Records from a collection

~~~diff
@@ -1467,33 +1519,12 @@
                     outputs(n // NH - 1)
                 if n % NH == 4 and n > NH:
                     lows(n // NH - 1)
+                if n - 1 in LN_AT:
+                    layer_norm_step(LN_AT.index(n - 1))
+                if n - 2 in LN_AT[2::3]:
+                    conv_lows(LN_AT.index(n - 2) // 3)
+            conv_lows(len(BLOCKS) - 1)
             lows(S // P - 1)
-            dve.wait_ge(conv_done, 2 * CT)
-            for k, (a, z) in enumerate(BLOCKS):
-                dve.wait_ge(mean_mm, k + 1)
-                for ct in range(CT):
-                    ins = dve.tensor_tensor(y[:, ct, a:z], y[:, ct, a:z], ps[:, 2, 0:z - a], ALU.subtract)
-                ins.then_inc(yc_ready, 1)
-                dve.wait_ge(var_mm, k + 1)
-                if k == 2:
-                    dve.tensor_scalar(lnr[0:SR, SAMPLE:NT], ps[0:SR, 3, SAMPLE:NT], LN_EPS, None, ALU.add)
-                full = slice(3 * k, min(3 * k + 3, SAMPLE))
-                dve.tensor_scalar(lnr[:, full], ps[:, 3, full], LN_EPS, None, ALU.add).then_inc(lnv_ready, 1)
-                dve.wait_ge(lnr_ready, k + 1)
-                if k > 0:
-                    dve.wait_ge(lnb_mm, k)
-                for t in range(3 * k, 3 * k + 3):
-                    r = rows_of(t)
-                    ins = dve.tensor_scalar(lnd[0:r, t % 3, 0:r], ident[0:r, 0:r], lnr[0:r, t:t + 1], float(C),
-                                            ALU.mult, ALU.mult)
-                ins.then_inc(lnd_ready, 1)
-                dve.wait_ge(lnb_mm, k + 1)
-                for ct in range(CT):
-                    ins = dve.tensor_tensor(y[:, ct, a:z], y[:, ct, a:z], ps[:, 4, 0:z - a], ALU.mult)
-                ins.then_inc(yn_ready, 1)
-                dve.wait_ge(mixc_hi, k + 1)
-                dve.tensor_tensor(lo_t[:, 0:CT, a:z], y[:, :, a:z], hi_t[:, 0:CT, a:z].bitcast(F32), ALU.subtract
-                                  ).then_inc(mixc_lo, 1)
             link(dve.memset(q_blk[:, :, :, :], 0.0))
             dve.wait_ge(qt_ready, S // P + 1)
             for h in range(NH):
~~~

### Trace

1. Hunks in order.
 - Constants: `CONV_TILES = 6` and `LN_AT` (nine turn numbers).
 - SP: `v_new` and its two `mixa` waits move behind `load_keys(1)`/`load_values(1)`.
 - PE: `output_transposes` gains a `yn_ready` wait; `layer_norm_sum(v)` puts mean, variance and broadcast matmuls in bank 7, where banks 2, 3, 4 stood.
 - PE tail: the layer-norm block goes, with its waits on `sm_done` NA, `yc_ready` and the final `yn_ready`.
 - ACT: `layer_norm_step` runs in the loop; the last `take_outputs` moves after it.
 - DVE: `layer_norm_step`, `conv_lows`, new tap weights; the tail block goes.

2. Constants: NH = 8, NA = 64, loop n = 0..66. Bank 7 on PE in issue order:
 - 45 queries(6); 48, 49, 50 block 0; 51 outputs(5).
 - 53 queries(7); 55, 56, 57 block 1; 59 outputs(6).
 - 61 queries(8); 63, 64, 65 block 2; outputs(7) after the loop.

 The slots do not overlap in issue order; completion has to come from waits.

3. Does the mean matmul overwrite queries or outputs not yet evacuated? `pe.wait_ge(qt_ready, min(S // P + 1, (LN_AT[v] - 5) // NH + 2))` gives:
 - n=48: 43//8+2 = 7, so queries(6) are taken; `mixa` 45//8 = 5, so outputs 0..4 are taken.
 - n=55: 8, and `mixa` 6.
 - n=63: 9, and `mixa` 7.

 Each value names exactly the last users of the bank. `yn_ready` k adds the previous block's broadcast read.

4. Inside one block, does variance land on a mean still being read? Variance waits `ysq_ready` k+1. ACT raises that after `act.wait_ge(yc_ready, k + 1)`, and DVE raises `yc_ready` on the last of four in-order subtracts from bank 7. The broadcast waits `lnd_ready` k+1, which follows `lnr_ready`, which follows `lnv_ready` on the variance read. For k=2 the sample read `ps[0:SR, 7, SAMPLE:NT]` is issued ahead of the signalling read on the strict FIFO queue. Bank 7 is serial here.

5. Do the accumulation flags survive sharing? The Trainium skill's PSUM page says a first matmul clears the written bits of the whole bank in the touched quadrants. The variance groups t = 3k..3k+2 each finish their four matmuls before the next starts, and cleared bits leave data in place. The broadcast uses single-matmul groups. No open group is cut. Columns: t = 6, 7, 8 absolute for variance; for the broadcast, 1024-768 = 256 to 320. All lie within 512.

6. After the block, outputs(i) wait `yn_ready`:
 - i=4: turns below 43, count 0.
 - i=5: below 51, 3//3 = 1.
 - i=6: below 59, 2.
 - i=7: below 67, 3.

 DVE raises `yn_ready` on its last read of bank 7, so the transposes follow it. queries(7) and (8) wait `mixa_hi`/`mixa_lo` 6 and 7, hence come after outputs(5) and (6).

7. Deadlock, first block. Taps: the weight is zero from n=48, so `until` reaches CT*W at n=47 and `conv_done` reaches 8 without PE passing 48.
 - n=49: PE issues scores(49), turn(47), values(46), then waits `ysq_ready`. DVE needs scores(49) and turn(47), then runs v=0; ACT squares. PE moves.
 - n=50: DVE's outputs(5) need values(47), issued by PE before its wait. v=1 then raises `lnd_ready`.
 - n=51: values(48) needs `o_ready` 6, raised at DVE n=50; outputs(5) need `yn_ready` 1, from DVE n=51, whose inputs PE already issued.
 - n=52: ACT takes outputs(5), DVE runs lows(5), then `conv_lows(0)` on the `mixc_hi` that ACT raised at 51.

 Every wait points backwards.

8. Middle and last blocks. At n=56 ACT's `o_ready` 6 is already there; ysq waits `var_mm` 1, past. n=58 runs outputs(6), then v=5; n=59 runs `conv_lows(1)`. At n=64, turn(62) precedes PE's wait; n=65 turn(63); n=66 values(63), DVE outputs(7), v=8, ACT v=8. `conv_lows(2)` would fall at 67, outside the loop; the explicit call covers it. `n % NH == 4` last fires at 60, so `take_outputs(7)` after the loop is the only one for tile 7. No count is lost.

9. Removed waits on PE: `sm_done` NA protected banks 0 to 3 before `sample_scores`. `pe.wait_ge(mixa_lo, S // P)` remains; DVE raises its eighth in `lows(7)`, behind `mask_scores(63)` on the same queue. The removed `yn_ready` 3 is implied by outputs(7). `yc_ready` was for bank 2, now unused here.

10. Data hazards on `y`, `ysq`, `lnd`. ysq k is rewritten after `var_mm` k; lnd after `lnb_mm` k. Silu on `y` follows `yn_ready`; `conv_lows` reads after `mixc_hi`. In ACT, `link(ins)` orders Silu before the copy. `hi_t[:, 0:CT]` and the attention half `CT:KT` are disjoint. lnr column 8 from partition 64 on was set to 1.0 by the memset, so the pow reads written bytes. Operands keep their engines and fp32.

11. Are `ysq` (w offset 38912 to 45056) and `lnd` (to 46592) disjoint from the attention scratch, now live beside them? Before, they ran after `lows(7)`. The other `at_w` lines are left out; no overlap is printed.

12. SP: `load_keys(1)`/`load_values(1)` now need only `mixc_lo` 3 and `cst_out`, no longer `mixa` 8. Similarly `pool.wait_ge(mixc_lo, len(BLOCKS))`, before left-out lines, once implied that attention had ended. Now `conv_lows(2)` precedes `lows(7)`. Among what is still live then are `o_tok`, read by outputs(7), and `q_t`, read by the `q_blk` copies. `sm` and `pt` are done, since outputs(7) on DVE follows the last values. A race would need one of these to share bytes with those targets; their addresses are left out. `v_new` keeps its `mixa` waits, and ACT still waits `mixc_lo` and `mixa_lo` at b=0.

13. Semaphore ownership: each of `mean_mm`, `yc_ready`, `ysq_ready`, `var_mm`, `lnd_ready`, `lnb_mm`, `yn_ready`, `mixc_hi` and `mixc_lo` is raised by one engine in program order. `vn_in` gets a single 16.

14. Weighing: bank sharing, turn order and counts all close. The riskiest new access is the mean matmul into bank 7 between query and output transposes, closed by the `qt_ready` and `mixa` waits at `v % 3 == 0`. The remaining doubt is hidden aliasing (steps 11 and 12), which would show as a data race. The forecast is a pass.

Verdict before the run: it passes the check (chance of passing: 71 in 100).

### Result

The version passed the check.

* * *

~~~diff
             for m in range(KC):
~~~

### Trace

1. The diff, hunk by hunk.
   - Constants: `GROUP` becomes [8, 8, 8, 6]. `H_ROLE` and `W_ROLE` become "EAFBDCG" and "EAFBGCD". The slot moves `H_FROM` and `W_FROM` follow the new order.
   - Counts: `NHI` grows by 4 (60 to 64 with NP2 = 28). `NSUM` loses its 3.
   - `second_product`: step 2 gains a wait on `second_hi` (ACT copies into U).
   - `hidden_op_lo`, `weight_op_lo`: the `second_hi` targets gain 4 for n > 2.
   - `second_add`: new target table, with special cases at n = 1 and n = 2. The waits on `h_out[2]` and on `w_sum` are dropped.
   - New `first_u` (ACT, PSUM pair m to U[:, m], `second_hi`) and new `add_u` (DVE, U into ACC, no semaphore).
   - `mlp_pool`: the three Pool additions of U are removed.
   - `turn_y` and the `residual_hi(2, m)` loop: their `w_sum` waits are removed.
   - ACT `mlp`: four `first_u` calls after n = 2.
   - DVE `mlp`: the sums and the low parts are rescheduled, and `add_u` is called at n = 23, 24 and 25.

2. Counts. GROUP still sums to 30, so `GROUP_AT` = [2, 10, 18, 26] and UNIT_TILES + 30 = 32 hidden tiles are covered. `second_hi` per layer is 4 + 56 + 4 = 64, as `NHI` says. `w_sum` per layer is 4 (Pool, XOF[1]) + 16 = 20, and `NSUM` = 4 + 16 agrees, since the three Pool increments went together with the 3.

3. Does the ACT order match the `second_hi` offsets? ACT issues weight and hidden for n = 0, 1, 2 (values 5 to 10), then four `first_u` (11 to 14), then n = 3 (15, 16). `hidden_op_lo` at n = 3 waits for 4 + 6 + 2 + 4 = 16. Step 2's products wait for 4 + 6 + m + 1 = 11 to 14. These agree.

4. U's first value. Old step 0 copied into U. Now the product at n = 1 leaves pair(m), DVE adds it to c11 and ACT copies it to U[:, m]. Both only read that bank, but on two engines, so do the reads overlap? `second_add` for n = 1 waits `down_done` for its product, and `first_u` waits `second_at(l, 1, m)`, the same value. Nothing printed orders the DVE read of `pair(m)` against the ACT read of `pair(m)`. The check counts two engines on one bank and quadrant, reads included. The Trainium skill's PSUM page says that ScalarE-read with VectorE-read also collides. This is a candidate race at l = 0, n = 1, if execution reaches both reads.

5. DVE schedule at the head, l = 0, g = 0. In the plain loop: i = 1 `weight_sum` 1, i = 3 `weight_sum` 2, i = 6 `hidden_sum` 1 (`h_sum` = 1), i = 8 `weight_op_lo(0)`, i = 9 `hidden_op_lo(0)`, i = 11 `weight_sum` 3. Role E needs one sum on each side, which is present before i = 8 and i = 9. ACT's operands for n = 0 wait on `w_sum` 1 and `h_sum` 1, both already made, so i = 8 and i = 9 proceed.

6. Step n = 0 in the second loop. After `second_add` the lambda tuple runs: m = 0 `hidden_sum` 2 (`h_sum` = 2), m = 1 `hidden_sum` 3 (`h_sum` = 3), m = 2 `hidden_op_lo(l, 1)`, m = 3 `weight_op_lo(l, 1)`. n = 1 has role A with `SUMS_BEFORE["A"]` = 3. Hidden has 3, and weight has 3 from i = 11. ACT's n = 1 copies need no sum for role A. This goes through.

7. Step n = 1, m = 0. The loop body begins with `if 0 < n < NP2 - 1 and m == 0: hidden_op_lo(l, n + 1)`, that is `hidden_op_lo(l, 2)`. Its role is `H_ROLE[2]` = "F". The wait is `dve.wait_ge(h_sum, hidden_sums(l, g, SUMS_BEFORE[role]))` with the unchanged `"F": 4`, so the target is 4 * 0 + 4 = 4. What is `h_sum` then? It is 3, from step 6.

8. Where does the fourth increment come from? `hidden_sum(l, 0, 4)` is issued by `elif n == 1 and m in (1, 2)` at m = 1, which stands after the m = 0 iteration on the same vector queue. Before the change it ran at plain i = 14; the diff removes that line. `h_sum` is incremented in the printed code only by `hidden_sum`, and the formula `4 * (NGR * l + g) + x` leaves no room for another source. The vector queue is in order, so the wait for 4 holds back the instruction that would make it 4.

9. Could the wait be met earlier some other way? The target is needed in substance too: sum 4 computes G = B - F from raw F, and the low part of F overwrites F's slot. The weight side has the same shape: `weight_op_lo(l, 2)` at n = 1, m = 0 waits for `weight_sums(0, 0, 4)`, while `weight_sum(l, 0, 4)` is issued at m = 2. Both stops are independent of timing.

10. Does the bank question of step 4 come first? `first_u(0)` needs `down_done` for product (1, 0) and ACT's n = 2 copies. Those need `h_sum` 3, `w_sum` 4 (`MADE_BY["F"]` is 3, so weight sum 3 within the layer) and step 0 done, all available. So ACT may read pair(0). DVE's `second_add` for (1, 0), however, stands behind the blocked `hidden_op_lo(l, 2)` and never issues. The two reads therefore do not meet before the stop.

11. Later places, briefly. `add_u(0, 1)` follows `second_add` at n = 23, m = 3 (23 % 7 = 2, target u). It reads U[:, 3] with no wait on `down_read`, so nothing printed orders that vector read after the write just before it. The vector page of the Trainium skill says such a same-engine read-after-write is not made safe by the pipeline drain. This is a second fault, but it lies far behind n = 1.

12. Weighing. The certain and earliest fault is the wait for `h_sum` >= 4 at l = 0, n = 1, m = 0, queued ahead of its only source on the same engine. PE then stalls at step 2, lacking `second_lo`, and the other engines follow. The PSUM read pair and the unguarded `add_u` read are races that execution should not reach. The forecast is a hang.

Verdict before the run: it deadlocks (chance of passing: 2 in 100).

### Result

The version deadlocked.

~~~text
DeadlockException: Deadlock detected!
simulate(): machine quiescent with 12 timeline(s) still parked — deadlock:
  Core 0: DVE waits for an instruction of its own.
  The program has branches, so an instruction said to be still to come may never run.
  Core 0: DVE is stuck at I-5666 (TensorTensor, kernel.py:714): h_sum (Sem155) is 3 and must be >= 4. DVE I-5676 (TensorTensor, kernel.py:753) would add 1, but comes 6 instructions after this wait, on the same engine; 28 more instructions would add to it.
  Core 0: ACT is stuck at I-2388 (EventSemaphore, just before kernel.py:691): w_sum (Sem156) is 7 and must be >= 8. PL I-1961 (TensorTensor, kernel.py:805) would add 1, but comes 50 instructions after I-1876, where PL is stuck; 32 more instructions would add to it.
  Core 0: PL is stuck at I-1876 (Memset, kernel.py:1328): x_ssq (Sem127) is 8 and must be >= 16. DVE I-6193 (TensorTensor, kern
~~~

== Aim of the task ==
Read the records above. Show each line that has the string "queries".

== Task answer ==
 - 45 queries(6); 48, 49, 50 block 0; 51 outputs(5).
 - 53 queries(7); 55, 56, 57 block 1; 59 outputs(6).
 - 61 queries(8); 63, 64, 65 block 2; outputs(7) after the loop.
3. Does the mean matmul overwrite queries or outputs not yet evacuated? `pe.wait_ge(qt_ready, min(S // P + 1, (LN_AT[v] - 5) // NH + 2))` gives:
 - n=48: 43//8+2 = 7, so queries(6) are taken; `mixa` 45//8 = 5, so outputs 0..4 are taken.
 DVE raises `yn_ready` on its last read of bank 7, so the transposes follow it. queries(7) and (8) wait `mixa_hi`/`mixa_lo` 6 and 7, hence come after outputs(5) and (6).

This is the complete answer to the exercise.